Material supplied
*** Begin section ***

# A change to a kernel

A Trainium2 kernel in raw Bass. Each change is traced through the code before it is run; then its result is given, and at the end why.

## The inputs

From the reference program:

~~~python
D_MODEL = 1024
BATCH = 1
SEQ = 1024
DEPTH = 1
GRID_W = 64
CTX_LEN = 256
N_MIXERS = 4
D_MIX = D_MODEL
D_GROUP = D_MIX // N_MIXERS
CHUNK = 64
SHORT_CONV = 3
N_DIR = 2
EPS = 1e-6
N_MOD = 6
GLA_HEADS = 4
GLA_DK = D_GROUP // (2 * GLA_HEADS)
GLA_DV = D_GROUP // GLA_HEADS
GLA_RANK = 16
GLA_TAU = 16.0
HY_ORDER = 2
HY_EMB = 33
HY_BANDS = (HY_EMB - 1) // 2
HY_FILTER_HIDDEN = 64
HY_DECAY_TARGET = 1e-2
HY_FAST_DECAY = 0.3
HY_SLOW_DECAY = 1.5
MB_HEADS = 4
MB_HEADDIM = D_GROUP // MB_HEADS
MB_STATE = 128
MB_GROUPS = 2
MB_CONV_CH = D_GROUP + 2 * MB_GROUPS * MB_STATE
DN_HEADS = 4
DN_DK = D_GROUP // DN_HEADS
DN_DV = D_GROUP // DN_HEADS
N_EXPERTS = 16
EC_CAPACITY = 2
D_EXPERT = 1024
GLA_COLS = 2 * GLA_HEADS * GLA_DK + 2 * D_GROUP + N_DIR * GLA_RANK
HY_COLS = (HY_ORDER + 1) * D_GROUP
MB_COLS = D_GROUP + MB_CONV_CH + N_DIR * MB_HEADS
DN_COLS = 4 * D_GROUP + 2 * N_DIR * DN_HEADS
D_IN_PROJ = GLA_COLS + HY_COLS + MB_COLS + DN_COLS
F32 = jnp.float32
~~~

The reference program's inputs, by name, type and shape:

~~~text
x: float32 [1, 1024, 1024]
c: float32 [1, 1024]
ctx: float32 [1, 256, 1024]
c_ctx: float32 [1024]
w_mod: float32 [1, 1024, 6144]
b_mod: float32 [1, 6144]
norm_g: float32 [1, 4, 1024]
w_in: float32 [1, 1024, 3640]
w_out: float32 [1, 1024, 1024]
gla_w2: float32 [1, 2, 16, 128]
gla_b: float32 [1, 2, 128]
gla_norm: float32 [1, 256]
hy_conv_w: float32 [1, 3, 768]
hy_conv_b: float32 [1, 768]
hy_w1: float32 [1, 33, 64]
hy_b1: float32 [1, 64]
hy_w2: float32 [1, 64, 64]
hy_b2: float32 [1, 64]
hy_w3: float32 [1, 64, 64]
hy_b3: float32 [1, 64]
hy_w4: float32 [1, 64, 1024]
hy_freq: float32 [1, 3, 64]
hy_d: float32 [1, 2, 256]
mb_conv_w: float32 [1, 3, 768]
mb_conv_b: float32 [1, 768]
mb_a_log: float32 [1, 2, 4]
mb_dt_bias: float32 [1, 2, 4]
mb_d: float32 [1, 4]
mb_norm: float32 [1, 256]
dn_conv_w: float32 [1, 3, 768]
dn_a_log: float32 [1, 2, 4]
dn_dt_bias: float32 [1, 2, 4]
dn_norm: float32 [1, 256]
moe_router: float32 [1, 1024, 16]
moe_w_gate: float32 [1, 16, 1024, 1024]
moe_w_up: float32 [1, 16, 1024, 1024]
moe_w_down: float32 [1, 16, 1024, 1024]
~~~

*** End section ***

What is expected
Beginning with the line holding "The reference program's" and ending with the line holding "mb_conv_w: float32 [1, 3, 768]", write out the stretch of material above exactly; add no further lines.

Answer box
The reference program's inputs, by name, type and shape:

~~~text
x: float32 [1, 1024, 1024]
c: float32 [1, 1024]
ctx: float32 [1, 256, 1024]
c_ctx: float32 [1024]
w_mod: float32 [1, 1024, 6144]
b_mod: float32 [1, 6144]
norm_g: float32 [1, 4, 1024]
w_in: float32 [1, 1024, 3640]
w_out: float32 [1, 1024, 1024]
gla_w2: float32 [1, 2, 16, 128]
gla_b: float32 [1, 2, 128]
gla_norm: float32 [1, 256]
hy_conv_w: float32 [1, 3, 768]
hy_conv_b: float32 [1, 768]
hy_w1: float32 [1, 33, 64]
hy_b1: float32 [1, 64]
hy_w2: float32 [1, 64, 64]
hy_b2: float32 [1, 64]
hy_w3: float32 [1, 64, 64]
hy_b3: float32 [1, 64]
hy_w4: float32 [1, 64, 1024]
hy_freq: float32 [1, 3, 64]
hy_d: float32 [1, 2, 256]
mb_conv_w: float32 [1, 3, 768]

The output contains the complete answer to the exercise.